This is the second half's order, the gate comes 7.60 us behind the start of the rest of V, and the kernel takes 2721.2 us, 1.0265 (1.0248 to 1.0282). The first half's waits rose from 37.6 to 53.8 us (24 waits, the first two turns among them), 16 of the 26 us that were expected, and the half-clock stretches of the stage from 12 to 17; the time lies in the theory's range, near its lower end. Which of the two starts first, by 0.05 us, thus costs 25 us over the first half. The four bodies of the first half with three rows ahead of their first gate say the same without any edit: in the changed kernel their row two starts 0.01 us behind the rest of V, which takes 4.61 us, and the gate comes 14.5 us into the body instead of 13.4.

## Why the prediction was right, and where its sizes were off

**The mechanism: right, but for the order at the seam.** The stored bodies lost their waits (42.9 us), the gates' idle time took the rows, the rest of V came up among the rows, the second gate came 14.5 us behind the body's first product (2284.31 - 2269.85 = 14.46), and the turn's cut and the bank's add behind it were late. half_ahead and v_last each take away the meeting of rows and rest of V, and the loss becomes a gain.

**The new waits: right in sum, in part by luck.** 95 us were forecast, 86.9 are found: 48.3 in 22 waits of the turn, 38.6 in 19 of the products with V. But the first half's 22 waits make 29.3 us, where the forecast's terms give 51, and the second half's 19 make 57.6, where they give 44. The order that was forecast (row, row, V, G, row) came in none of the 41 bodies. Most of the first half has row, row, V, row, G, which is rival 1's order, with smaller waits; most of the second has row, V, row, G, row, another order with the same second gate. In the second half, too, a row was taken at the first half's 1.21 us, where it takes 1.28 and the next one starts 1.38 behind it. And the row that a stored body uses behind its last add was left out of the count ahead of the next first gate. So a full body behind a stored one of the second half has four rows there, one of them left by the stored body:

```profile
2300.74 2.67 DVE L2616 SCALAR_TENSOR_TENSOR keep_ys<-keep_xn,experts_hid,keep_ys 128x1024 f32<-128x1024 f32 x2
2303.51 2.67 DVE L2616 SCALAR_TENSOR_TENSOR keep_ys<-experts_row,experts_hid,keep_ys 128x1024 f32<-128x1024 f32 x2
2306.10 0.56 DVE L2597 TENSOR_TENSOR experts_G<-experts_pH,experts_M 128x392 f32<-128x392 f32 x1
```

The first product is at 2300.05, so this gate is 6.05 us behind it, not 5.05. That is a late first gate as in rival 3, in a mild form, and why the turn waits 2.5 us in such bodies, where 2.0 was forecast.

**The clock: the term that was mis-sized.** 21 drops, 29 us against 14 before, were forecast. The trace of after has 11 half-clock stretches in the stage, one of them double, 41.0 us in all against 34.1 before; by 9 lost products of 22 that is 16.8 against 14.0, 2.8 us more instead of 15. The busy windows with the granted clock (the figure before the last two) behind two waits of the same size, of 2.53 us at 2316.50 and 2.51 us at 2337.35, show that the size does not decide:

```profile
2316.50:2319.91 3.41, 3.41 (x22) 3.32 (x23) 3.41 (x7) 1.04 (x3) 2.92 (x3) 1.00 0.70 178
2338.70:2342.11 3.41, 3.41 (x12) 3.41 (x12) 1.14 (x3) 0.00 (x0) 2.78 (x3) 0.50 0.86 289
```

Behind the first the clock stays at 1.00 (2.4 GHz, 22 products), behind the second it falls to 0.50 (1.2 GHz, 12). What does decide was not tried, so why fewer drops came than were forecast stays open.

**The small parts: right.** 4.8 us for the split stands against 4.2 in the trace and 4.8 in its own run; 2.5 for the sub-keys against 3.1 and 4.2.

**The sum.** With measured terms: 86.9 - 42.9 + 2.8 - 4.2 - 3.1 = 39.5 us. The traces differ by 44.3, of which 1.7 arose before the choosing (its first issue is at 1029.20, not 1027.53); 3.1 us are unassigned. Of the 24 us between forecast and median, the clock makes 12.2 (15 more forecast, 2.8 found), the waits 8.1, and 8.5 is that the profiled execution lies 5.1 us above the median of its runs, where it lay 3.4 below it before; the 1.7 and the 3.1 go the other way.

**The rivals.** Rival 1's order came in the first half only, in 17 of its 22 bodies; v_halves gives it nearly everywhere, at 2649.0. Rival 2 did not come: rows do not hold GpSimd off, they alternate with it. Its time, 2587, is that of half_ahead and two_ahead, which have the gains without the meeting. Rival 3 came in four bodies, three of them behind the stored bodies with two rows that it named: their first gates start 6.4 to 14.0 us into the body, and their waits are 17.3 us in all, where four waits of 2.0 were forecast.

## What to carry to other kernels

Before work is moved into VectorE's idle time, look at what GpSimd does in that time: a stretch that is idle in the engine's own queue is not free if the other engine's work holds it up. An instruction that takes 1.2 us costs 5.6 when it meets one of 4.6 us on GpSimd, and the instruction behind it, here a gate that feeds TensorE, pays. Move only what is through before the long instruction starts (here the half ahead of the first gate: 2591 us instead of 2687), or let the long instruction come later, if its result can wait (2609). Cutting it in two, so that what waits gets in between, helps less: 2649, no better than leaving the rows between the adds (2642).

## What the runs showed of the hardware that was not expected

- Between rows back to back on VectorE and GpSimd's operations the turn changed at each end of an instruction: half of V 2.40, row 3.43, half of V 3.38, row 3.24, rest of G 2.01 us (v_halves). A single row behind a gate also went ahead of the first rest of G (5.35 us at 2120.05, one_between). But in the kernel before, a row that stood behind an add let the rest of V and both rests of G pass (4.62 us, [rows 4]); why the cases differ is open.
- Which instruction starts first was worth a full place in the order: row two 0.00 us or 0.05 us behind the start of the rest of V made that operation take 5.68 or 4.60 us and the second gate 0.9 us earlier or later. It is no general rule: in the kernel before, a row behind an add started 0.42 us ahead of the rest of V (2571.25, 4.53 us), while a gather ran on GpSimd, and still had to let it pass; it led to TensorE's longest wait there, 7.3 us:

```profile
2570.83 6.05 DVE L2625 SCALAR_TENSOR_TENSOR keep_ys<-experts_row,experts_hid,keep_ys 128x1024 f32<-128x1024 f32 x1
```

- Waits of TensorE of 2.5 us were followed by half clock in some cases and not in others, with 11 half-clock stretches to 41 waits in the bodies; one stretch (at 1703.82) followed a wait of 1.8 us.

........

In the listing above, start at the line with "clock: the term", go on through the line with "3.1 and 4.2.", and copy each of those lines exactly; leave out all the rest.

» **THE ANSWER**:
**The clock: the term that was mis-sized.** 21 drops, 29 us against 14 before, were forecast. The trace of after has 11 half-clock stretches in the stage, one of them double, 41.0 us in all against 34.1 before; by 9 lost products of 22 that is 16.8 against 14.0, 2.8 us more instead of 15. The busy windows with the granted clock (the figure before the last two) behind two waits of the same size, of 2.53 us at 2316.50 and 2.51 us at 2337.35, show that the size does not decide:

```profile
2316.50:2319.91 3.41, 3.41 (x22) 3.32 (x23) 3.41 (x7) 1.04 (x3) 2.92 (x3) 1.00 0.70 178
2338.70:2342.11 3.41, 3.41 (x12) 3.41 (x12) 1.14 (x3) 0.00 (x0) 2.78 (x3) 0.50 0.86 289
```

Behind the first the clock stays at 1.00 (2.4 GHz, 22 products), behind the second it falls to 0.50 (1.2 GHz, 12). What does decide was not tried, so why fewer drops came than were forecast stays open.

**The small parts: right.** 4.8 us for the split stands against 4.2 in the trace and 4.8 in its own run; 2.5 for the sub-keys against 3.1 and 4.2.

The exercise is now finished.